● Task description
Pull out every line in the data that has the string "share" in it.

● Material shown
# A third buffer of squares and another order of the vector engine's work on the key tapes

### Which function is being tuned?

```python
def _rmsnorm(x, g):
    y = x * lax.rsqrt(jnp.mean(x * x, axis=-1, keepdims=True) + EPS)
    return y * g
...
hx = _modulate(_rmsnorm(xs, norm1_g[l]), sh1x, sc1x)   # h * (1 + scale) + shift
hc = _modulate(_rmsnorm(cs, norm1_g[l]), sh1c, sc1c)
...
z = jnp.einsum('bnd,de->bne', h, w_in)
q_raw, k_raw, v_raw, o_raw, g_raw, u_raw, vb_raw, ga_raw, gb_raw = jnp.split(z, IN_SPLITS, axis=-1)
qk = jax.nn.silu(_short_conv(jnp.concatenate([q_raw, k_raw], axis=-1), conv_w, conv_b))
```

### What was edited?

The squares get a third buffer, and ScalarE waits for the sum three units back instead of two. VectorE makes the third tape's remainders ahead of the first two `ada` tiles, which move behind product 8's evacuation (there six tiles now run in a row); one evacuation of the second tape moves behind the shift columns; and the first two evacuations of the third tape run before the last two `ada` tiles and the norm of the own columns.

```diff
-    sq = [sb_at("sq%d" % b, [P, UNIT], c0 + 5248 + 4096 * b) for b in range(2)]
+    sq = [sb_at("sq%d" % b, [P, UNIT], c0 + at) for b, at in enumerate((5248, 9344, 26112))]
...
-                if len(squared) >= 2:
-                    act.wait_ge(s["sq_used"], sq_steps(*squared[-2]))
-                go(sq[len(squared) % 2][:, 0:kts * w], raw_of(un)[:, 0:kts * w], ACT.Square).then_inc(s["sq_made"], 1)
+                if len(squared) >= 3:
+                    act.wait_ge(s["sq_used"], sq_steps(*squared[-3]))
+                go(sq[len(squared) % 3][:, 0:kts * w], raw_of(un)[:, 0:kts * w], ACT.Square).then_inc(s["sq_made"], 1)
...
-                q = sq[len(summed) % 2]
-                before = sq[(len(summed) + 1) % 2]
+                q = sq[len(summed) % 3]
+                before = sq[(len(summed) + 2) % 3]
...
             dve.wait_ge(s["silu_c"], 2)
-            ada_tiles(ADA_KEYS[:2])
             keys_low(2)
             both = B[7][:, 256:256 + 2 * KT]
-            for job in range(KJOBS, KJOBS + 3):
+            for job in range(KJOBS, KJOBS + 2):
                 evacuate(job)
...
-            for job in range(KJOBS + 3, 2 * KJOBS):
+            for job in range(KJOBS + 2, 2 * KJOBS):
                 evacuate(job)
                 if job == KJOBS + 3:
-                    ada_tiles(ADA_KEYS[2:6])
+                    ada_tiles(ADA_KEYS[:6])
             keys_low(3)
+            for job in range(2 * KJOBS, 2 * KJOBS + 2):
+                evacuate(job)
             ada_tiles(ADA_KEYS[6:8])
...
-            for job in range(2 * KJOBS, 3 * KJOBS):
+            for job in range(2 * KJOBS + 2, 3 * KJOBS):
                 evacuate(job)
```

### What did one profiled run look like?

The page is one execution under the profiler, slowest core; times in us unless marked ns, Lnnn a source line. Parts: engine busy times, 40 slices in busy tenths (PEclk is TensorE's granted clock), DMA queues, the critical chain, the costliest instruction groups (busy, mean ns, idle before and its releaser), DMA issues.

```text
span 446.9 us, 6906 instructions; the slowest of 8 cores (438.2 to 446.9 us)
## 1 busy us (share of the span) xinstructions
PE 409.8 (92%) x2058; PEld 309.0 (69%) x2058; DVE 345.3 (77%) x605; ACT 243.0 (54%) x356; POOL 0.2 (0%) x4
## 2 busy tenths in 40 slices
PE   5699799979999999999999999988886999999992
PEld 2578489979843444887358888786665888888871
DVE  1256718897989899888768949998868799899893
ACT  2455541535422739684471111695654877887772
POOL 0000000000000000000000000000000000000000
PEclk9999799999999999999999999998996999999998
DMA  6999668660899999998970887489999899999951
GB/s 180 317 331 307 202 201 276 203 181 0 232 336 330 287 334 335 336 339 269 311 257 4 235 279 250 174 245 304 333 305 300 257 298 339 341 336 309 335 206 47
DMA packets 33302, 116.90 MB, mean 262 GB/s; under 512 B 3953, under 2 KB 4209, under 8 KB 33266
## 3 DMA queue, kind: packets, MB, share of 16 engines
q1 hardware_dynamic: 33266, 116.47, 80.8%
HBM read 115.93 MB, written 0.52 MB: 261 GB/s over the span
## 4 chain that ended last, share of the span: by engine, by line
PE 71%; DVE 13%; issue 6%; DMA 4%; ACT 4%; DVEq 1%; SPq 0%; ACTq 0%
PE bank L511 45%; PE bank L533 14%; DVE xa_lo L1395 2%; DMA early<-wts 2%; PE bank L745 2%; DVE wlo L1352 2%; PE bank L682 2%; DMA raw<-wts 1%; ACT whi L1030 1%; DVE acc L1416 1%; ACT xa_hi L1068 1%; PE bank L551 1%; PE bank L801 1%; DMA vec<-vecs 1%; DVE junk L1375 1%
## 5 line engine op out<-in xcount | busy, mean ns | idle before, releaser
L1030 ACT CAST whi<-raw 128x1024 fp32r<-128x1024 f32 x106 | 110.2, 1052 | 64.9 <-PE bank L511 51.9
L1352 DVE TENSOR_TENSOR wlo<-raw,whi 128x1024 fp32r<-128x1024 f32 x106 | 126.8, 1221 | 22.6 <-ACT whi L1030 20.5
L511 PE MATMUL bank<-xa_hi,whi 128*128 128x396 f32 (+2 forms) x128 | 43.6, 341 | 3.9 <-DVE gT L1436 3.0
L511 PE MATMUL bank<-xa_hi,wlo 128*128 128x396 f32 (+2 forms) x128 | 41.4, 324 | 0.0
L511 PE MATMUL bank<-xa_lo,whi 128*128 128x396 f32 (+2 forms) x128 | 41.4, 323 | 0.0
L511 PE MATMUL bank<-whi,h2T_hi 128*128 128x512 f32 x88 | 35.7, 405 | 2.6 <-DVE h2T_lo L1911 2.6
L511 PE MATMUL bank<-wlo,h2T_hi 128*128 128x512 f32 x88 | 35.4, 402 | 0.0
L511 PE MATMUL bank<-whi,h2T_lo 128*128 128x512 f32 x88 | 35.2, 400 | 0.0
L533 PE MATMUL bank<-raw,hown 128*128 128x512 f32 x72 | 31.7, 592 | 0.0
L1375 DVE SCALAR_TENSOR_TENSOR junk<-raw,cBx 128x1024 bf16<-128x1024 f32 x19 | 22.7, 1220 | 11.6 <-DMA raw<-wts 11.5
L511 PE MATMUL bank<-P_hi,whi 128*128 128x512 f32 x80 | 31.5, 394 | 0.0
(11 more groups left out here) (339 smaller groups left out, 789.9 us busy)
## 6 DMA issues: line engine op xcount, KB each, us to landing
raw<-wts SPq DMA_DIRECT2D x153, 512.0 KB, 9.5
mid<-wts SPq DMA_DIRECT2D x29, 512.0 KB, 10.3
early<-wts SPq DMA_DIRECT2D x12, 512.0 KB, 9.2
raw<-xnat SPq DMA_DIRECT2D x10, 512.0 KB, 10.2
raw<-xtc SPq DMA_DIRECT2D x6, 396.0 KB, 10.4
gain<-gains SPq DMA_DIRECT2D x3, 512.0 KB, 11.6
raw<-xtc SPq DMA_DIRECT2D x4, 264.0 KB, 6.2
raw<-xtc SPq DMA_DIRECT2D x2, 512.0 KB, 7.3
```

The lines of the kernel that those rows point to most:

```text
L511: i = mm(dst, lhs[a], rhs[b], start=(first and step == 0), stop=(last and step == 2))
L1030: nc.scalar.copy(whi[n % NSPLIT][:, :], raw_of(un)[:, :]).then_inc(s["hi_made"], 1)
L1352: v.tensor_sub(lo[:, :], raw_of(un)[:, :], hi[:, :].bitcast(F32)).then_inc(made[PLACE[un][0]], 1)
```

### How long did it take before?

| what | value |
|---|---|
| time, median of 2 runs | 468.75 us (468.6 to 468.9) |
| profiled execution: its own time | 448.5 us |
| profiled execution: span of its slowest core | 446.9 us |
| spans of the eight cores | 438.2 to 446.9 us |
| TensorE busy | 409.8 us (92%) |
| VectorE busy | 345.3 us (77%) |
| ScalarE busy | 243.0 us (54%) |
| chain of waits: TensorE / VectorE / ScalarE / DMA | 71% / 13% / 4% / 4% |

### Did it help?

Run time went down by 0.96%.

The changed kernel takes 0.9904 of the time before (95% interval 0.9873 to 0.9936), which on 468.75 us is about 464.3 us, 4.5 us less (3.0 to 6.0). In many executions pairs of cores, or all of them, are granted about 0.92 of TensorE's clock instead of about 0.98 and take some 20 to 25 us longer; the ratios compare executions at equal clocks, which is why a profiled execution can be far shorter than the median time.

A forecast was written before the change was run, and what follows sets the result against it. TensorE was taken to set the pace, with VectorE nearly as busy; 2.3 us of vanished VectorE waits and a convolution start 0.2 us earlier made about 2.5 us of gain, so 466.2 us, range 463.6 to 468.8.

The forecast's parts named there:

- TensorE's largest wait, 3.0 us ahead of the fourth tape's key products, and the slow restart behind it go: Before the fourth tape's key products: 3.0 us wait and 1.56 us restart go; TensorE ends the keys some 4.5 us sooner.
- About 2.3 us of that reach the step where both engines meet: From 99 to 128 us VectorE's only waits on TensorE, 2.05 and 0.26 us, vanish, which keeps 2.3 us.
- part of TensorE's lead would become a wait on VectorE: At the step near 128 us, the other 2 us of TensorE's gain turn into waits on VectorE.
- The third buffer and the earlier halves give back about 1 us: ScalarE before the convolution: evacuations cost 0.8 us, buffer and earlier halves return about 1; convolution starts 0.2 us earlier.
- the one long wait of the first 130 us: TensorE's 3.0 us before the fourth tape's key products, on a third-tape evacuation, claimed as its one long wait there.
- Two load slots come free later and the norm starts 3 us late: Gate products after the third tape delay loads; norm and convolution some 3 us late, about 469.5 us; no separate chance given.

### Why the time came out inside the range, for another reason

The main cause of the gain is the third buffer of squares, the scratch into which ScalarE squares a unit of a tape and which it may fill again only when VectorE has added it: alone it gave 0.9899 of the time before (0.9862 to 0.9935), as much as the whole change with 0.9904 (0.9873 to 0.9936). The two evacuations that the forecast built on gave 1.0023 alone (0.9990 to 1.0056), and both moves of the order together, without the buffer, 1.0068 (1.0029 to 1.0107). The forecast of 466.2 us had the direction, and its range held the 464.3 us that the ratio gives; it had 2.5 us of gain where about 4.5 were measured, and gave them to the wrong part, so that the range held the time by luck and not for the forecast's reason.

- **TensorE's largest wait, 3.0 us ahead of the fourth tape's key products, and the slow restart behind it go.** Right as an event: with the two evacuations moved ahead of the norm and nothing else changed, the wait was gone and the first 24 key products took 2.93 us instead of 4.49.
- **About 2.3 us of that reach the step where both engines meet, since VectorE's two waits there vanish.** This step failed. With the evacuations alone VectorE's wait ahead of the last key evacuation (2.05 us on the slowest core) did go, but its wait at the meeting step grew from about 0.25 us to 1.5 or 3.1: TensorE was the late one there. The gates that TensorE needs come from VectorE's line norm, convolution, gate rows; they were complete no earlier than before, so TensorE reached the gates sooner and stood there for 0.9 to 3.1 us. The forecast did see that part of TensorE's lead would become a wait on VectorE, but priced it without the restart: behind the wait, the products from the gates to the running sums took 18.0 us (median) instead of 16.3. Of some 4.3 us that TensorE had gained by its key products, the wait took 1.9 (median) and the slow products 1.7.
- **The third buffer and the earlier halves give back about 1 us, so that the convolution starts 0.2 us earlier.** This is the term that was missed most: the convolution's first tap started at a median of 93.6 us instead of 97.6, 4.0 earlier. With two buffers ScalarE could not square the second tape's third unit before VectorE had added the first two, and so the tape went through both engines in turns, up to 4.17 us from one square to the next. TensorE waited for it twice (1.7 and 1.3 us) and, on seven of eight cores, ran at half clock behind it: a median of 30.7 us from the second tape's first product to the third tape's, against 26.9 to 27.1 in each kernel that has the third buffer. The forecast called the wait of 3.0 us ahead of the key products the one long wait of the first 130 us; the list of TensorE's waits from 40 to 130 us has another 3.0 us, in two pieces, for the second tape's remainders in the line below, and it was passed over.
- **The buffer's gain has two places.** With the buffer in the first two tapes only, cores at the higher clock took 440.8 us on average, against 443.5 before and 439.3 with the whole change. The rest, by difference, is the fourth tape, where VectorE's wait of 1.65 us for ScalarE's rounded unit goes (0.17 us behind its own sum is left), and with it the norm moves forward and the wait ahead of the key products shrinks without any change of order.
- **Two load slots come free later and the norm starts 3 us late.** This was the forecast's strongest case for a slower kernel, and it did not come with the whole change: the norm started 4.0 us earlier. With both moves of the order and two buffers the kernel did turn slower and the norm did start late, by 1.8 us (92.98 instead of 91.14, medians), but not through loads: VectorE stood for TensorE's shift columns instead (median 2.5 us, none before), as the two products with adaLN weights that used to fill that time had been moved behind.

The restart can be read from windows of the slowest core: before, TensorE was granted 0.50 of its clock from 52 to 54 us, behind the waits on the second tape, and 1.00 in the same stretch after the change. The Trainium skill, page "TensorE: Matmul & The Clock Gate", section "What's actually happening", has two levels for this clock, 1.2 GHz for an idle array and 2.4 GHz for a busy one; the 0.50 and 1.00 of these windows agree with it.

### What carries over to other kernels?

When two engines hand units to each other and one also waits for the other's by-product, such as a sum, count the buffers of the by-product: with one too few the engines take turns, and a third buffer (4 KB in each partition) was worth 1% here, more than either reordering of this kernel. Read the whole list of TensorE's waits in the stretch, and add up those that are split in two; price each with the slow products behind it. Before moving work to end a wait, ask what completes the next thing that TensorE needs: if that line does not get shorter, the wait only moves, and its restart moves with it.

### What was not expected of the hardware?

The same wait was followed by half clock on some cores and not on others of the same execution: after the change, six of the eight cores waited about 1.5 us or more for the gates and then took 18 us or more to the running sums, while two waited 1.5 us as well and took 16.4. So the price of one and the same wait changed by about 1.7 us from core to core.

● Output of the task
## 1 busy us (share of the span) xinstructions
## 3 DMA queue, kind: packets, MB, share of 16 engines
## 4 chain that ended last, share of the span: by engine, by line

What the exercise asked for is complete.